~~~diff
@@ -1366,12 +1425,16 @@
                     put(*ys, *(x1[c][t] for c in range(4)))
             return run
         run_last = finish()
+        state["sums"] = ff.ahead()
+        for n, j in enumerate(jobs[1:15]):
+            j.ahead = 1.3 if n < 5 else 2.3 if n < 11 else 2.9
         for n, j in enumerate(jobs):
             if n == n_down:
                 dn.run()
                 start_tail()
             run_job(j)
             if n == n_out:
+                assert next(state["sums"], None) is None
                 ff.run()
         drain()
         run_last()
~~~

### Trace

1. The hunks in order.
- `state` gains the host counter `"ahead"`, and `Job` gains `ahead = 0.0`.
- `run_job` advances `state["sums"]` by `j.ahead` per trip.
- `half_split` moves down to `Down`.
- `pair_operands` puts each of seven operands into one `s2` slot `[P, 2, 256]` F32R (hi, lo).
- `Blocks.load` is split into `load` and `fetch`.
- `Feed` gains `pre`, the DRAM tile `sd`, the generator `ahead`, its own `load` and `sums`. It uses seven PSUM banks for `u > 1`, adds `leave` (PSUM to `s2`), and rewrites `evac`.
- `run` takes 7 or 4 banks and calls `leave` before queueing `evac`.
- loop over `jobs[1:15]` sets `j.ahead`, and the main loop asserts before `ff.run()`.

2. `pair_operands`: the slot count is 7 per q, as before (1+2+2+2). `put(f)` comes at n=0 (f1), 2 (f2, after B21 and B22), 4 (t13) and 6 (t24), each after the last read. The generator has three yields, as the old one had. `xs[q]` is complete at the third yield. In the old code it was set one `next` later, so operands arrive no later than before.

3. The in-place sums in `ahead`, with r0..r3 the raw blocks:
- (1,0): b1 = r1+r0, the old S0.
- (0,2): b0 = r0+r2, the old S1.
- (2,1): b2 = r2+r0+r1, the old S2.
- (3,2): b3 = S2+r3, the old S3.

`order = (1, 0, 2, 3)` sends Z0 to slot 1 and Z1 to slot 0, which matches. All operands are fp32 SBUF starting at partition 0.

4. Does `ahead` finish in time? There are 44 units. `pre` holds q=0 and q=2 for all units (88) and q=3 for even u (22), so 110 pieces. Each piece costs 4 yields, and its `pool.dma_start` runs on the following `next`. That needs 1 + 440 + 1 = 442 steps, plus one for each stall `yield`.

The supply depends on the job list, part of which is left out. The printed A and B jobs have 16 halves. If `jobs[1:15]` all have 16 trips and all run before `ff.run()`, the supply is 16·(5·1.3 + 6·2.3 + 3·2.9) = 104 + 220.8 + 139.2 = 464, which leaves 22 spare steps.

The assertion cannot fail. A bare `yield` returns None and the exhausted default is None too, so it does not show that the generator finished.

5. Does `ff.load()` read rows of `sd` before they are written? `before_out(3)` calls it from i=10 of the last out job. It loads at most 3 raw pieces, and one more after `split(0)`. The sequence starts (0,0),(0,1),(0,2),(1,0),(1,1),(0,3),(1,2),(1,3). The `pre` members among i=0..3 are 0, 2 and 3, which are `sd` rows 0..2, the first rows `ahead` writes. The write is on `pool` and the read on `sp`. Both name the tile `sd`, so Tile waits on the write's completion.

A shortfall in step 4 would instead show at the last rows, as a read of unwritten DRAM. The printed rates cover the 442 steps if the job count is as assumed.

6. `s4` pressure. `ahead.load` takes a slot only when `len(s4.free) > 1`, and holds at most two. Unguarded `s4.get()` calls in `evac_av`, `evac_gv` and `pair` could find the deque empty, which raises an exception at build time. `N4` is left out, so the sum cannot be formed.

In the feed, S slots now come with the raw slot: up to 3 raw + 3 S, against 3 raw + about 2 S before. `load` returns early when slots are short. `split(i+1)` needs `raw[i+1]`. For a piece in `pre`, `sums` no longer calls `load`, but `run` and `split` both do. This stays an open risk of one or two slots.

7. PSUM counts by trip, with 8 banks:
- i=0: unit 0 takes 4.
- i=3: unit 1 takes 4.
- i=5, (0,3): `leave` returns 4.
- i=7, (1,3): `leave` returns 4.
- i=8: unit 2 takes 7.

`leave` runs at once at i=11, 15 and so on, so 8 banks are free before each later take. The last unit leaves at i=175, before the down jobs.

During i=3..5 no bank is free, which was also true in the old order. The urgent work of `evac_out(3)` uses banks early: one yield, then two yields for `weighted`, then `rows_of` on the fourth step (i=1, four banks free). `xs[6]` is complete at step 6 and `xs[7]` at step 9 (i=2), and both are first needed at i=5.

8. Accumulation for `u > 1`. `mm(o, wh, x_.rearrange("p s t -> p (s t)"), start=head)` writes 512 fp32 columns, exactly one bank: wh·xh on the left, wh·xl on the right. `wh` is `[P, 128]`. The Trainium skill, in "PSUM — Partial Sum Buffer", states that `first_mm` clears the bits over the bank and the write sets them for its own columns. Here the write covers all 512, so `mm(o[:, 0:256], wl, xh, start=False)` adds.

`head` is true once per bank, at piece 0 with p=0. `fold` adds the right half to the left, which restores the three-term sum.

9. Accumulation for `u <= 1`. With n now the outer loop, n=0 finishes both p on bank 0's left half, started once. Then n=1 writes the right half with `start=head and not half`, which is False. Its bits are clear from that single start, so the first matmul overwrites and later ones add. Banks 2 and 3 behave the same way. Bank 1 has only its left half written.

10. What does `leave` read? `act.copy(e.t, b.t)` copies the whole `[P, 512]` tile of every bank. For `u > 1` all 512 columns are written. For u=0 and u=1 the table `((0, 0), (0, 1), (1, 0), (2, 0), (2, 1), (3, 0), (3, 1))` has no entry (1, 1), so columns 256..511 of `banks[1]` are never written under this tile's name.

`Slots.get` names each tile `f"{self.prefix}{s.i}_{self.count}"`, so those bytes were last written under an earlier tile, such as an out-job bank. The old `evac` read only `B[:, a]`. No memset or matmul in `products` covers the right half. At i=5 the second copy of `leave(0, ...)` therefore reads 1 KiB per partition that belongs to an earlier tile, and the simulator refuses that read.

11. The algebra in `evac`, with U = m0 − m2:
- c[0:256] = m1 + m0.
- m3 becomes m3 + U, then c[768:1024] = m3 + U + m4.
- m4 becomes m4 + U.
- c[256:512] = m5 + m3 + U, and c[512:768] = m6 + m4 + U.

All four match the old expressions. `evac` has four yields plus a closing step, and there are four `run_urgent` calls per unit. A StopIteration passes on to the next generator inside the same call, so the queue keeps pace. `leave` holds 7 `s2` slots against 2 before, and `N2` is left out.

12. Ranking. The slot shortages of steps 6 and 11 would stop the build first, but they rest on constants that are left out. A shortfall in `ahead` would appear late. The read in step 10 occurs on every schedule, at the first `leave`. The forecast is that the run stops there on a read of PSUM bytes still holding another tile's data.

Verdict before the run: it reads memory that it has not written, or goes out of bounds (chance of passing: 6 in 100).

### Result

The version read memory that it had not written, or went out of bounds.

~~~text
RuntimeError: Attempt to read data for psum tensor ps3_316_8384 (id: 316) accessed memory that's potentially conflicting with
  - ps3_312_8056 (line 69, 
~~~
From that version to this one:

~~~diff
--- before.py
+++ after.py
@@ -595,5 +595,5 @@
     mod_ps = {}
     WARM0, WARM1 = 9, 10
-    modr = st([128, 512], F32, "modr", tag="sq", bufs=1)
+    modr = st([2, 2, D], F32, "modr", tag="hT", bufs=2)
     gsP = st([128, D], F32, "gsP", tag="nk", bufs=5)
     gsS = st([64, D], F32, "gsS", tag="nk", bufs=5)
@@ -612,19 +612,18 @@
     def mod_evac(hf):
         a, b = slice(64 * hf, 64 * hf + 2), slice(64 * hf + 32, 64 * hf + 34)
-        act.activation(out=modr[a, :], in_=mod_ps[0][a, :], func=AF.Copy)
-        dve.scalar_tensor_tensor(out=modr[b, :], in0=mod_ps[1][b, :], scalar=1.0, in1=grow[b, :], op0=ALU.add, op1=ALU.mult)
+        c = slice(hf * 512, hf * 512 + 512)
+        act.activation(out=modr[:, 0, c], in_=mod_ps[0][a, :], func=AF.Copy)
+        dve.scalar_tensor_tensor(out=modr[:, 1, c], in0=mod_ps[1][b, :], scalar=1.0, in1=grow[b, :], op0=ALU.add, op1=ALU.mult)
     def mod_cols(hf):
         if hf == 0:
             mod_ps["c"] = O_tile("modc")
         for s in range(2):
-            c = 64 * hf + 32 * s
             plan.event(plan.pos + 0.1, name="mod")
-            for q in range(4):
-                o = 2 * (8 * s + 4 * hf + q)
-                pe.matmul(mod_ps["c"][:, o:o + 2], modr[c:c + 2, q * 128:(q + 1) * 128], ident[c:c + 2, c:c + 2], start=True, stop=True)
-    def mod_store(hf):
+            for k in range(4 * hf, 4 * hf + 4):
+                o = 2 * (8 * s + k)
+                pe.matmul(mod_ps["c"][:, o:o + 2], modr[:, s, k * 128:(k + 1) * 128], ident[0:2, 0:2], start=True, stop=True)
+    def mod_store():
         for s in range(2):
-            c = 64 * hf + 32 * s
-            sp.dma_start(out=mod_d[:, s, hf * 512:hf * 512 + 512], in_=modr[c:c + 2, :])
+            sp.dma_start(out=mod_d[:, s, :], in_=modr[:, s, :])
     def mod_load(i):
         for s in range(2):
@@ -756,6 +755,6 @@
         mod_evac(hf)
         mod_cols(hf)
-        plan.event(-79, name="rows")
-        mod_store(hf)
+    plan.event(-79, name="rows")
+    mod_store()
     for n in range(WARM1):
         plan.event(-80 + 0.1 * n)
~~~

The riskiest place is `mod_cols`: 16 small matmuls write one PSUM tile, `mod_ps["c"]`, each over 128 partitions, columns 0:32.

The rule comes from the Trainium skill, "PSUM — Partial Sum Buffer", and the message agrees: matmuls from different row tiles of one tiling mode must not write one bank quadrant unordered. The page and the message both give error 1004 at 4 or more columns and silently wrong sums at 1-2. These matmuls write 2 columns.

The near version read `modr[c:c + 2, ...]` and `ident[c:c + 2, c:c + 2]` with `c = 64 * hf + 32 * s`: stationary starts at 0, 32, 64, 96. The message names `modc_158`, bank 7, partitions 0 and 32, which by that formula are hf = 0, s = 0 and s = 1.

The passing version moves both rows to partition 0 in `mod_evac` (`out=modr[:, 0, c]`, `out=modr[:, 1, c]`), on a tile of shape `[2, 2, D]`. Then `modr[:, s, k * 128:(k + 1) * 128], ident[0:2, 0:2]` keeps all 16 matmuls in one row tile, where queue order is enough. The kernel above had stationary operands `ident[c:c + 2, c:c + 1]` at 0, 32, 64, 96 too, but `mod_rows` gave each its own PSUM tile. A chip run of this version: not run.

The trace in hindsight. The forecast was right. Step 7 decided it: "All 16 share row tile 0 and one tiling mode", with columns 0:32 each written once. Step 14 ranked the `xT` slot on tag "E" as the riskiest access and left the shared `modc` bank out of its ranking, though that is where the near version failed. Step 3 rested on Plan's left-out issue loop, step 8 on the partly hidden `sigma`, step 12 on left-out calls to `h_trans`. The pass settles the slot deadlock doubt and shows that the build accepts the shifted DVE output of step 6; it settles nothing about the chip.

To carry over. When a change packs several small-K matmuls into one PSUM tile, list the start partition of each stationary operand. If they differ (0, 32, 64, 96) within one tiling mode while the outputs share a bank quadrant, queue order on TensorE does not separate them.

•••••

How to complete this task: The lines to return are those with the string "becomes" in them; copy each from the entries above.

Response to this exercise:
- m3 becomes m3 + U, then c[768:1024] = m3 + U + m4.
- m4 becomes m4 + U.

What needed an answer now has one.